■ WHAT TO PRODUCE
Copy each line of the listing where the word "without" can be found.

□ □ □ □ □

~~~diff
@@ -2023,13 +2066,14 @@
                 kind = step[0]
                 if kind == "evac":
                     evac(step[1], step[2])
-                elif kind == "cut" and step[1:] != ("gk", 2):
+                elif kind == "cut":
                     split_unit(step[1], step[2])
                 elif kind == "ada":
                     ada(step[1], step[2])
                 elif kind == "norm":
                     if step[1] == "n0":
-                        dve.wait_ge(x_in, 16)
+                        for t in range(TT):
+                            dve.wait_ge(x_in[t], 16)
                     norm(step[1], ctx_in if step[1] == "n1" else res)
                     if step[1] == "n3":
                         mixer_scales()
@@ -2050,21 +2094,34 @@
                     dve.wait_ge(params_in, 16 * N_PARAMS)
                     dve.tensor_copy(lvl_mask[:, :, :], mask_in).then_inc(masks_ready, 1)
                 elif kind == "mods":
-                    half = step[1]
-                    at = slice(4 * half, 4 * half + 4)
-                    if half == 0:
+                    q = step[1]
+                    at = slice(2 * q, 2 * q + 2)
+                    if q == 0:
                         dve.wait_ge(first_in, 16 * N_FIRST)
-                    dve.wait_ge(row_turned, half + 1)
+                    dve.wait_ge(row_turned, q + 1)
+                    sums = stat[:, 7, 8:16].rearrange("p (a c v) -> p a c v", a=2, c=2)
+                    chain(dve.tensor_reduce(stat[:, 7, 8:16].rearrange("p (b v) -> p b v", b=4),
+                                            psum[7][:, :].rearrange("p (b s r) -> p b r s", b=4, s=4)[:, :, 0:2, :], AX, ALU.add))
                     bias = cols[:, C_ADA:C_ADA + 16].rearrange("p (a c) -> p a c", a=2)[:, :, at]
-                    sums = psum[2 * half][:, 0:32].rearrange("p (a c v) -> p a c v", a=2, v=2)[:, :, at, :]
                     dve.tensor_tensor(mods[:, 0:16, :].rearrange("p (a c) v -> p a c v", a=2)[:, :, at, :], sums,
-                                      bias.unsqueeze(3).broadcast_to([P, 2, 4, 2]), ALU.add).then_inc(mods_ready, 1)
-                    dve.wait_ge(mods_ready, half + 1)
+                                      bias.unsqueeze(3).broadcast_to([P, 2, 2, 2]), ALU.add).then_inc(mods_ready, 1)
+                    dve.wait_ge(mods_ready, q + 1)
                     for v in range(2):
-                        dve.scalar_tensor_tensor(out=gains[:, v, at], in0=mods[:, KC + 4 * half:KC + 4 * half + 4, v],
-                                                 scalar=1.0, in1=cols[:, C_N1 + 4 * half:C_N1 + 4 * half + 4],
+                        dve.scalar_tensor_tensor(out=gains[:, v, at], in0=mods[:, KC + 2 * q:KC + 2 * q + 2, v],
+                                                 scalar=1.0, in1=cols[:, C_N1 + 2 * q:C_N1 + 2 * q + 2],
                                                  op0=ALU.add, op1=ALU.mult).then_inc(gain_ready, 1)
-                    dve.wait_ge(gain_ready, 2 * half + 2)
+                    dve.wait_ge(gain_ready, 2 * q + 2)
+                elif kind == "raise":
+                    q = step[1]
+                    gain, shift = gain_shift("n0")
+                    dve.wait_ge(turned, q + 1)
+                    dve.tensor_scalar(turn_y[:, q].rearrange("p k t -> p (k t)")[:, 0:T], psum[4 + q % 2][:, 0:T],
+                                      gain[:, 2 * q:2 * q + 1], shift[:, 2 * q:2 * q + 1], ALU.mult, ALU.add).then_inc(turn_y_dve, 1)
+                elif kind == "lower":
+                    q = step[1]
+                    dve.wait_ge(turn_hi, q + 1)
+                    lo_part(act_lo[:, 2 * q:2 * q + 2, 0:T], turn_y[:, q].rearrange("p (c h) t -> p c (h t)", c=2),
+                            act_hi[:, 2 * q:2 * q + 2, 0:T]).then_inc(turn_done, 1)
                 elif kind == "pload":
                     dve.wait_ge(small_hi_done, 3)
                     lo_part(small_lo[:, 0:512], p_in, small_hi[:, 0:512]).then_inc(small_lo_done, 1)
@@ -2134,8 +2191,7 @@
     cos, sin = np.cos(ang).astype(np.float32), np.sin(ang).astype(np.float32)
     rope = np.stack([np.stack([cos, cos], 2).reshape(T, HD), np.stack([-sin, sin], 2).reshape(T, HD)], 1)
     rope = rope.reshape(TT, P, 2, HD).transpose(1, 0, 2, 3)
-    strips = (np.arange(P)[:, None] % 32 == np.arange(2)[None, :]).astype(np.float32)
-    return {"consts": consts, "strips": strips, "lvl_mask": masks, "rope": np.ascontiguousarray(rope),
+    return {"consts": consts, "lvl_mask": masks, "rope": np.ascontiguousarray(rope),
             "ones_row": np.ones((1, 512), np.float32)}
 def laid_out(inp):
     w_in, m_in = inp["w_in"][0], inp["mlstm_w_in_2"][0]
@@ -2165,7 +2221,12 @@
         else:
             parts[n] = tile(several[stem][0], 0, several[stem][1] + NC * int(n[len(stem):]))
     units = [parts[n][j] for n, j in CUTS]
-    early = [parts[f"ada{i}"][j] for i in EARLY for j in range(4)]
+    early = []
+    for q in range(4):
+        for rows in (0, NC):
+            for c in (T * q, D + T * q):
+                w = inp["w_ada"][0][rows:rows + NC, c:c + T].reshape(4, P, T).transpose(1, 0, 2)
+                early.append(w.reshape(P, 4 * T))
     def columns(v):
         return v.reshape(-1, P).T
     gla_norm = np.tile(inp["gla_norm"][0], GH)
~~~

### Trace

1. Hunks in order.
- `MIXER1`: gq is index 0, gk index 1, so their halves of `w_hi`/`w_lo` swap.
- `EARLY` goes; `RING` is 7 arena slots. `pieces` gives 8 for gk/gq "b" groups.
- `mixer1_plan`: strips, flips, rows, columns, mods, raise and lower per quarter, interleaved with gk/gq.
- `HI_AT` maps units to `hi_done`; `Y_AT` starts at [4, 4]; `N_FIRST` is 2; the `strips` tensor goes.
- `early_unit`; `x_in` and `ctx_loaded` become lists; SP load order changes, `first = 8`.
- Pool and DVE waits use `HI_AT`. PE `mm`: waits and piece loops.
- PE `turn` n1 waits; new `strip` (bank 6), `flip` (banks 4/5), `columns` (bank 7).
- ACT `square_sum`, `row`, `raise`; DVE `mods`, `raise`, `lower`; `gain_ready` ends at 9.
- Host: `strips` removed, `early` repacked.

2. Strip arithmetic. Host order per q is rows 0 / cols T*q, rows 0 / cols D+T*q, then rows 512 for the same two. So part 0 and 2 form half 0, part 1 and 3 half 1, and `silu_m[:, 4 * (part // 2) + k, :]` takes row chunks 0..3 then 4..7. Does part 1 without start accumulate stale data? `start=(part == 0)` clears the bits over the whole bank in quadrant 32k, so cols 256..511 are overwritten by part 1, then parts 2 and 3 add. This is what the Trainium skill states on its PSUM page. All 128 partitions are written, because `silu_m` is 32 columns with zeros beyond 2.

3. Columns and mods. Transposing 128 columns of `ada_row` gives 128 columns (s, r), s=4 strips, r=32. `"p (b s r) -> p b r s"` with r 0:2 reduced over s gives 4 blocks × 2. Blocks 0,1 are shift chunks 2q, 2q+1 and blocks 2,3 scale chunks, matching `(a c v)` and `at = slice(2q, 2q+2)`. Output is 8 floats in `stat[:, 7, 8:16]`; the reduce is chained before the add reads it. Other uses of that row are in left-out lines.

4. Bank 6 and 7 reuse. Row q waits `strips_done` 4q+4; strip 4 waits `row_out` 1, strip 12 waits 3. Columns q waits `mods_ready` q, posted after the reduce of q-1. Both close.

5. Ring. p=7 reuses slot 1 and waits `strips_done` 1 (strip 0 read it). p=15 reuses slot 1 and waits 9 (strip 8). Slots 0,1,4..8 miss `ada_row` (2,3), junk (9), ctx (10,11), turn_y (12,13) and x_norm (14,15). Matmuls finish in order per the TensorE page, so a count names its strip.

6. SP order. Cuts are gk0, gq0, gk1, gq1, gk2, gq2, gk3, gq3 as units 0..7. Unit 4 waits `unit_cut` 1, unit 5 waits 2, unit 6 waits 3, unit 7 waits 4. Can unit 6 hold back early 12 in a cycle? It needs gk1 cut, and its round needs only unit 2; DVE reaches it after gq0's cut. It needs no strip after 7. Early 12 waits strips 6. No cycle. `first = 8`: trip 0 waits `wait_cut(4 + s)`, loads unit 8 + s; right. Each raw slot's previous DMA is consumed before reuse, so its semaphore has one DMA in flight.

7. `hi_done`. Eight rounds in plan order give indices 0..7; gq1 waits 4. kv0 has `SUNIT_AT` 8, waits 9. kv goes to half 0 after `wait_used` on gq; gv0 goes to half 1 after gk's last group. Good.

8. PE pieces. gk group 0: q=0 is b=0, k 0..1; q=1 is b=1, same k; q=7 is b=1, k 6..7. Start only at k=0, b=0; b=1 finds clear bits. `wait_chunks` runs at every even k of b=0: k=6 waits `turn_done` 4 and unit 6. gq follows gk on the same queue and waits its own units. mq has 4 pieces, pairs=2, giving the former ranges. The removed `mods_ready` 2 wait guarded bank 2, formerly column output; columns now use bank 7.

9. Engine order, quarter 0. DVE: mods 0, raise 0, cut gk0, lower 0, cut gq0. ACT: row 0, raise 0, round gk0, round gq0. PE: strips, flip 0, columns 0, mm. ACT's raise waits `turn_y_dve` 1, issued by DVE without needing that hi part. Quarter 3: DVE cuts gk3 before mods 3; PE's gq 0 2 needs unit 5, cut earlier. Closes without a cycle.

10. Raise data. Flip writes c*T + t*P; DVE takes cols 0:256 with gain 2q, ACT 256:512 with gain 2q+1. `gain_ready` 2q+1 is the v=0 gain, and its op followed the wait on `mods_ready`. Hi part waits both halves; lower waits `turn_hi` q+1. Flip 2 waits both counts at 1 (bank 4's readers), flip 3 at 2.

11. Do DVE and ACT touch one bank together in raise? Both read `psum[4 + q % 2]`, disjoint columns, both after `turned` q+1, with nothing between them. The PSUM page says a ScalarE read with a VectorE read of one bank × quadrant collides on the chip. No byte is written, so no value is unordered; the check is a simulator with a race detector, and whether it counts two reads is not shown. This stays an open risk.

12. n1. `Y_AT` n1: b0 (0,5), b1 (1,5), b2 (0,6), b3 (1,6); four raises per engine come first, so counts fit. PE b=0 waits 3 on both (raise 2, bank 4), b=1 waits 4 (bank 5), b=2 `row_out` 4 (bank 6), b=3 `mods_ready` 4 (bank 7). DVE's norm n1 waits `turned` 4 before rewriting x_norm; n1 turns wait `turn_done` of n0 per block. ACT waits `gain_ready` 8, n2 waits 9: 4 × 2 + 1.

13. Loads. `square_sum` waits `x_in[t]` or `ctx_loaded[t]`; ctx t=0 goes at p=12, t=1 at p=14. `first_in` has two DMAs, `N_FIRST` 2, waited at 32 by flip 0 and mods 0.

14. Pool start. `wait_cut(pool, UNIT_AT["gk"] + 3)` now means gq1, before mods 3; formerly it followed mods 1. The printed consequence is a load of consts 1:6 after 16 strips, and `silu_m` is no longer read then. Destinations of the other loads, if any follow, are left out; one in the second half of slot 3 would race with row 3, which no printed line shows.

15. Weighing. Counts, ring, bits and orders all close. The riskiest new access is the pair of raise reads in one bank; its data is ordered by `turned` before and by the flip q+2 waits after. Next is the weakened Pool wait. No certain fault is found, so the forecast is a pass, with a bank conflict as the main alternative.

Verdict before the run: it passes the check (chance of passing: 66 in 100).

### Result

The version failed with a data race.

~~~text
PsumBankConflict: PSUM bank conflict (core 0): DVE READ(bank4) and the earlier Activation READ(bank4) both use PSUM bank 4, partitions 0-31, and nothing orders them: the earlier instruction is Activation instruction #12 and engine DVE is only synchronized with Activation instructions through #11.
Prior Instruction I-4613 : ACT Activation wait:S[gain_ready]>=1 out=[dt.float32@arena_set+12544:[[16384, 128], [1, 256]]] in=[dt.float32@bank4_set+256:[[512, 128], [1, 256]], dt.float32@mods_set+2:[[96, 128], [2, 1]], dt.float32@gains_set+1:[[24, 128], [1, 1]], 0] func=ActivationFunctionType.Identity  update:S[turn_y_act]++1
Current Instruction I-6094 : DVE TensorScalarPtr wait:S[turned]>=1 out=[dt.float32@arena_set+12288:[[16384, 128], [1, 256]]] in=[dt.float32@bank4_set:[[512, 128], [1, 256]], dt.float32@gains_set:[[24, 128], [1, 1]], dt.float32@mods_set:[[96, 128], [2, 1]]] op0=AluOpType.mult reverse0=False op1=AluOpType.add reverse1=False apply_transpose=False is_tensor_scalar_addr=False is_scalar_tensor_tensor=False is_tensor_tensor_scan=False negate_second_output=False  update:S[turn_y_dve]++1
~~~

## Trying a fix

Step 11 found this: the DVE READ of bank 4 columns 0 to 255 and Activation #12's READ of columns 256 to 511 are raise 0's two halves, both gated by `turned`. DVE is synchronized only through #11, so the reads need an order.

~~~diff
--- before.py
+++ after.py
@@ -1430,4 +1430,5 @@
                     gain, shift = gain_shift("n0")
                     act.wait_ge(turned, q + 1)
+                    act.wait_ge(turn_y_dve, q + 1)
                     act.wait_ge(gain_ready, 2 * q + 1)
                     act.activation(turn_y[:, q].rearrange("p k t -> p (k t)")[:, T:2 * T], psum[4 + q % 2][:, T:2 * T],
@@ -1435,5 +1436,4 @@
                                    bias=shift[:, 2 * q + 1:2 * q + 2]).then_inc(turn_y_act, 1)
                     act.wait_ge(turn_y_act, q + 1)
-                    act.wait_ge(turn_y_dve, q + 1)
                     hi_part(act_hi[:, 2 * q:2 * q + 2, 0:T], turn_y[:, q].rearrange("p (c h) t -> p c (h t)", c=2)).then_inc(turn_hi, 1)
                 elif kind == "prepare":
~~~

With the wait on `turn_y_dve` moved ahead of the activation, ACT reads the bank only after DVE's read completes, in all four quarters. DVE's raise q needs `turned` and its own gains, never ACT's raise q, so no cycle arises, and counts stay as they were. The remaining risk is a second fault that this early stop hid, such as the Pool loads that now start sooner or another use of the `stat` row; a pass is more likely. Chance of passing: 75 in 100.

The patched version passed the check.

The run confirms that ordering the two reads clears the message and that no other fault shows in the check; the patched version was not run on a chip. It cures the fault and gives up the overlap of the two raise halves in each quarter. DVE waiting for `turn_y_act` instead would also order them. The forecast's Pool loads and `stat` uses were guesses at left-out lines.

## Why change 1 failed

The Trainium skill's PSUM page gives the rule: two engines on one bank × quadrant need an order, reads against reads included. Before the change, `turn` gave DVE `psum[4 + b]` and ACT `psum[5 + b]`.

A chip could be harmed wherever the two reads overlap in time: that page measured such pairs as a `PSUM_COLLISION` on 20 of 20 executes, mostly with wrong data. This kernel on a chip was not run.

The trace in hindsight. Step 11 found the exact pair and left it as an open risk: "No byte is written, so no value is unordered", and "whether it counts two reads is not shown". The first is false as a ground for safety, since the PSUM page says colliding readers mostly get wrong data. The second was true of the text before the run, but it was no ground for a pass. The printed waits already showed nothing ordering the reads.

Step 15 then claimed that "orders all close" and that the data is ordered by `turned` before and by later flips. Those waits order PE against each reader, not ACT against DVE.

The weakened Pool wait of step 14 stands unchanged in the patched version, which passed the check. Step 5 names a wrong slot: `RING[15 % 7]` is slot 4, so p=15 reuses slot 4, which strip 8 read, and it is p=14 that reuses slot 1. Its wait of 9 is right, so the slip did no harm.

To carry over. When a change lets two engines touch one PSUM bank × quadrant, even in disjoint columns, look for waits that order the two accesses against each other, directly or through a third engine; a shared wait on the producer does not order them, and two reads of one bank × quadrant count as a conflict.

□ □ □ □ □

■ RESPONSE TO THIS EXERCISE
2. Strip arithmetic. Host order per q is rows 0 / cols T*q, rows 0 / cols D+T*q, then rows 512 for the same two. So part 0 and 2 form half 0, part 1 and 3 half 1, and `silu_m[:, 4 * (part // 2) + k, :]` takes row chunks 0..3 then 4..7. Does part 1 without start accumulate stale data? `start=(part == 0)` clears the bits over the whole bank in quadrant 32k, so cols 256..511 are overwritten by part 1, then parts 2 and 3 add. This is what the Trainium skill states on its PSUM page. All 128 partitions are written, because `silu_m` is 32 columns with zeros beyond 2.
9. Engine order, quarter 0. DVE: mods 0, raise 0, cut gk0, lower 0, cut gq0. ACT: row 0, raise 0, round gk0, round gq0. PE: strips, flip 0, columns 0, mm. ACT's raise waits `turn_y_dve` 1, issued by DVE without needing that hi part. Quarter 3: DVE cuts gk3 before mods 3; PE's gq 0 2 needs unit 5, cut earlier. Closes without a cycle.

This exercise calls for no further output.